> [RECORDS SUPPLIED]:
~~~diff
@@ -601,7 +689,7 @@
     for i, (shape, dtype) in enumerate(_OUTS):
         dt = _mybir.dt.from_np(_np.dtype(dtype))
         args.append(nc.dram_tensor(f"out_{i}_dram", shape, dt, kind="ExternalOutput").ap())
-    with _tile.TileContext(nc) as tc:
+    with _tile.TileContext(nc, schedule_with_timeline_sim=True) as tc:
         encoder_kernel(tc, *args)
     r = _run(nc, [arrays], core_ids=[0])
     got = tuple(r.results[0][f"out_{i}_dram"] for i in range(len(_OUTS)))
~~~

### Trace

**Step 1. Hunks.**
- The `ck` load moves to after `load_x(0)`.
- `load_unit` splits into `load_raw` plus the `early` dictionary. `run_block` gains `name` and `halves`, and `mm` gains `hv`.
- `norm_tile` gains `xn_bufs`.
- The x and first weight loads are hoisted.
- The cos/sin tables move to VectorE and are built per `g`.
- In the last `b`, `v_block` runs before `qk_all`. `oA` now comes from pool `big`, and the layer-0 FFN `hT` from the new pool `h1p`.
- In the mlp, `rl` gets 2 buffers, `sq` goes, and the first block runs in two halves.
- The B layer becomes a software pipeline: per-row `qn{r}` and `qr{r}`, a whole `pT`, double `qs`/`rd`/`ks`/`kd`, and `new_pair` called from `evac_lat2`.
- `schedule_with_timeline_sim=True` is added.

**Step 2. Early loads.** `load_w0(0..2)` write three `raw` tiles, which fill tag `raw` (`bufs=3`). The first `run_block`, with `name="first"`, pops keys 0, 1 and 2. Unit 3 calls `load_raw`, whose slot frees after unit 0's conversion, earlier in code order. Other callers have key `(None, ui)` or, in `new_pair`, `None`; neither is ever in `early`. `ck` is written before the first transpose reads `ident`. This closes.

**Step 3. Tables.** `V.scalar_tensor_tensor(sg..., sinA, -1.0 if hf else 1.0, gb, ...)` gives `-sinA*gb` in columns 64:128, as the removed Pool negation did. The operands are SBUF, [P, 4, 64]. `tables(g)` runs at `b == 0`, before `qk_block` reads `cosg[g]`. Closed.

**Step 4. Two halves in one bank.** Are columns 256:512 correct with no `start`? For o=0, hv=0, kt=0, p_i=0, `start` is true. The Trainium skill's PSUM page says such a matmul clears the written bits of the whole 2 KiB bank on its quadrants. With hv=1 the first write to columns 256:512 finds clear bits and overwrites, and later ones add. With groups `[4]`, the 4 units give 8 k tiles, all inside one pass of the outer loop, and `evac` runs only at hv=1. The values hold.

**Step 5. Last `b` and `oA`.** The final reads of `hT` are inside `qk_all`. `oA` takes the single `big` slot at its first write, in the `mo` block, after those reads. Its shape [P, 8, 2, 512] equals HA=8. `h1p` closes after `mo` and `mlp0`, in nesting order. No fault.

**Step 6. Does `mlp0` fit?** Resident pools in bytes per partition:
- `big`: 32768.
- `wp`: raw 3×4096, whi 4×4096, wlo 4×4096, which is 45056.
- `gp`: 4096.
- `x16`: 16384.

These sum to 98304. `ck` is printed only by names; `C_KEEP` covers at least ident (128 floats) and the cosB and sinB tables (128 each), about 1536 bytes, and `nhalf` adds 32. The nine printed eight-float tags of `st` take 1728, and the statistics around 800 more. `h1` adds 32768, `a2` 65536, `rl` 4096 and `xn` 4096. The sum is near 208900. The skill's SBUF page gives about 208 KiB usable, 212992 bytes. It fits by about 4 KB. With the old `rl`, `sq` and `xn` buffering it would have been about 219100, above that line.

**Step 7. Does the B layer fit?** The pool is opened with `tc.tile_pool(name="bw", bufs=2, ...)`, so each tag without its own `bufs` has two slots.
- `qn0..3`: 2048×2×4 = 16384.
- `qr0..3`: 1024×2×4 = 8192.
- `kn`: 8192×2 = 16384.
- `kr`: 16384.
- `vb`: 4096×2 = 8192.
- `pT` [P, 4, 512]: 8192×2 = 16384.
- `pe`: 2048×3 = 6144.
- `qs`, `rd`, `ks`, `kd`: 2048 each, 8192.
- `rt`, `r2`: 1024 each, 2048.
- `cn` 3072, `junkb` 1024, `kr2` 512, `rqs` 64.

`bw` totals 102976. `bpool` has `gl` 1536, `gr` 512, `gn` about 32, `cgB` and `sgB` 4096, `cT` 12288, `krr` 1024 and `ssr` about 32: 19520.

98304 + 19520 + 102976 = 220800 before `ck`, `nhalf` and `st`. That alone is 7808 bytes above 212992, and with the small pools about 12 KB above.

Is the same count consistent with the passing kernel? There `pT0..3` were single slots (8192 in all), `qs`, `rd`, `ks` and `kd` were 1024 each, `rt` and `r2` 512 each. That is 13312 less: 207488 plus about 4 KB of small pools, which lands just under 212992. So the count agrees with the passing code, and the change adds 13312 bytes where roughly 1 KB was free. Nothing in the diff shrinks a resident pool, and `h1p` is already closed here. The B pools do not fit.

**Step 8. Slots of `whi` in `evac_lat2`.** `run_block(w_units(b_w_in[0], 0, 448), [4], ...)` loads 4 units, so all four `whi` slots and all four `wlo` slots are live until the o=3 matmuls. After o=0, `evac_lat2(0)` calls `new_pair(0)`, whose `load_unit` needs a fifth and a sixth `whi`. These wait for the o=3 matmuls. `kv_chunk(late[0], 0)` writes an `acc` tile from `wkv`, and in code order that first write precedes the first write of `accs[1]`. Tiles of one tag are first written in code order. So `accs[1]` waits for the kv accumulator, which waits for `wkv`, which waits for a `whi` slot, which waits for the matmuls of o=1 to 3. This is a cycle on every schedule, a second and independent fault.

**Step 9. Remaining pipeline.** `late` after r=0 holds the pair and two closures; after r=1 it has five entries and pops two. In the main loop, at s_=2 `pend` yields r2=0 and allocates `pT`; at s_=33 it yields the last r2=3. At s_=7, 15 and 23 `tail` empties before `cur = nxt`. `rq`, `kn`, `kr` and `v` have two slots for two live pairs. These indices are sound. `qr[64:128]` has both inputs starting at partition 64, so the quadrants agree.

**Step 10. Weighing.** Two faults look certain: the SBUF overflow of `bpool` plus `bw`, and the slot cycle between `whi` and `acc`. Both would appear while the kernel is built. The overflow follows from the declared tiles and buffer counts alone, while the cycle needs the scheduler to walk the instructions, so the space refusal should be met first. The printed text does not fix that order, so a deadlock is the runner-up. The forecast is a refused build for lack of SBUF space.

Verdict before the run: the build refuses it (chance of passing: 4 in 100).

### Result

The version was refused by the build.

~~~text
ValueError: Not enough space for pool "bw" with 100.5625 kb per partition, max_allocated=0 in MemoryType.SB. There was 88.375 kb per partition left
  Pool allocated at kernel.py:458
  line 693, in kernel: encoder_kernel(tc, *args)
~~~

> [WORK REQUEST]: An exact copy of the lines above between the line holding "512]: 8192×2 = 16384." and the line holding "Is the same", inclusive, is the whole answer.

> [PROBLEM SOLUTION]:
- `pT` [P, 4, 512]: 8192×2 = 16384.
- `pe`: 2048×3 = 6144.
- `qs`, `rd`, `ks`, `kd`: 2048 each, 8192.
- `rt`, `r2`: 1024 each, 2048.
- `cn` 3072, `junkb` 1024, `kr2` 512, `rqs` 64.

`bw` totals 102976. `bpool` has `gl` 1536, `gr` 512, `gn` about 32, `cgB` and `sgB` 4096, `cT` 12288, `krr` 1024 and `ssr` about 32: 19520.

98304 + 19520 + 102976 = 220800 before `ck`, `nhalf` and `st`. That alone is 7808 bytes above 212992, and with the small pools about 12 KB above.

Is the same count consistent with the passing kernel? There `pT0..3` were single slots (8192 in all), `qs`, `rd`, `ks` and `kd` were 1024 each, `rt` and `r2` 512 each. That is 13312 less: 207488 plus about 4 KB of small pools, which lands just under 212992. So the count agrees with the passing code, and the change adds 13312 bytes where roughly 1 KB was free. Nothing in the diff shrinks a resident pool, and `h1p` is already closed here. The B pools do not fit.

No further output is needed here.